DIRECTIONS = Among the lines below, return each one that contains the word "self".

Stored data
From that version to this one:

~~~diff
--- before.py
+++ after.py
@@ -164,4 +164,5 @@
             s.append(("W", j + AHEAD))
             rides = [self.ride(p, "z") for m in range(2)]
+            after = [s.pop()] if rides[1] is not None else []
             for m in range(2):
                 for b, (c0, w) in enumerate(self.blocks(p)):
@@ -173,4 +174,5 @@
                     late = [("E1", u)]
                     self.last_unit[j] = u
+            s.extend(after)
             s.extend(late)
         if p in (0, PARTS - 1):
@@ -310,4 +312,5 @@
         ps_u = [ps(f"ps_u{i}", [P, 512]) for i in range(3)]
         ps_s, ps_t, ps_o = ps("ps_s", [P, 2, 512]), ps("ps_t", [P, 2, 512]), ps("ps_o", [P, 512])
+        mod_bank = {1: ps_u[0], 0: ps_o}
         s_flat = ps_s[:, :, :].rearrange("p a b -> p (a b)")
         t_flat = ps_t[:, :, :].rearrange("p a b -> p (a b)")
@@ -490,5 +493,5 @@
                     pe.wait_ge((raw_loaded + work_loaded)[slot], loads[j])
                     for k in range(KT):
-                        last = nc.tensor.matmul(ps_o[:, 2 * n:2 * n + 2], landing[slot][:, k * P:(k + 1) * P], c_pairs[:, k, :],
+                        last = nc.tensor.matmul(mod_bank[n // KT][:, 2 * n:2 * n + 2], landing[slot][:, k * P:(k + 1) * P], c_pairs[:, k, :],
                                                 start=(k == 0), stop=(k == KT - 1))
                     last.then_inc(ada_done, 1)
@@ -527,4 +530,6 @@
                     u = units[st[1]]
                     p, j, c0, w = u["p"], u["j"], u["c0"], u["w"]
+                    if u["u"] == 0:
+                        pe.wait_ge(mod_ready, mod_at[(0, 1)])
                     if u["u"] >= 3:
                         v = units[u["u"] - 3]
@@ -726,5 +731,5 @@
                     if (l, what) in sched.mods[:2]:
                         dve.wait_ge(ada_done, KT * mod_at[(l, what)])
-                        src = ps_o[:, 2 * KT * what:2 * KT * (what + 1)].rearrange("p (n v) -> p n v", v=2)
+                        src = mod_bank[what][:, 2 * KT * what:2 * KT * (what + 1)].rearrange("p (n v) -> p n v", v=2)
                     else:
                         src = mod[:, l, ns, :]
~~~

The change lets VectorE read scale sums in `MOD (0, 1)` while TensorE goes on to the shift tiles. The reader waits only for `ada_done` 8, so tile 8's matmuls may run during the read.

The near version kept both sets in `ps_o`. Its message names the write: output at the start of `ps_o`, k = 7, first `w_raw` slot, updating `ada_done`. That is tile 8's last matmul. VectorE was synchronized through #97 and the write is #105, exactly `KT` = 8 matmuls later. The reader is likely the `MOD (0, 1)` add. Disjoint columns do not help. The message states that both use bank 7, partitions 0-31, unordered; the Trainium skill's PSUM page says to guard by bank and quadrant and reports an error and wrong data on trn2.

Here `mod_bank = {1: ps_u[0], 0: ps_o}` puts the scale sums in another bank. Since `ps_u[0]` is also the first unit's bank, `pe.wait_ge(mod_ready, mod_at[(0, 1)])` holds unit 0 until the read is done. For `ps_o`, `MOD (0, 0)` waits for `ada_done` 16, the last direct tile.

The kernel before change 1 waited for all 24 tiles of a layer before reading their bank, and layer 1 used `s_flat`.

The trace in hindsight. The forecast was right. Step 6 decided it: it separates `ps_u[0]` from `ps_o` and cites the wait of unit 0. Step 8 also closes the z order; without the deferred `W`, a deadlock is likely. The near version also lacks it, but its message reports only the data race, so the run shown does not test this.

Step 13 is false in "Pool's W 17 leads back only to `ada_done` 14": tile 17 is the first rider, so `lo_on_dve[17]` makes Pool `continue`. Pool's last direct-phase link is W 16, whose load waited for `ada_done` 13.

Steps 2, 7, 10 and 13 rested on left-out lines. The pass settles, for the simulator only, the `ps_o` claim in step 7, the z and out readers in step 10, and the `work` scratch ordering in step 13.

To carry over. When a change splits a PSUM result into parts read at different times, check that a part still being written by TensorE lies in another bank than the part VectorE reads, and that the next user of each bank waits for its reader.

SOLUTION TO THE PROBLEM =
             rides = [self.ride(p, "z") for m in range(2)]
                 for b, (c0, w) in enumerate(self.blocks(p)):
                     self.last_unit[j] = u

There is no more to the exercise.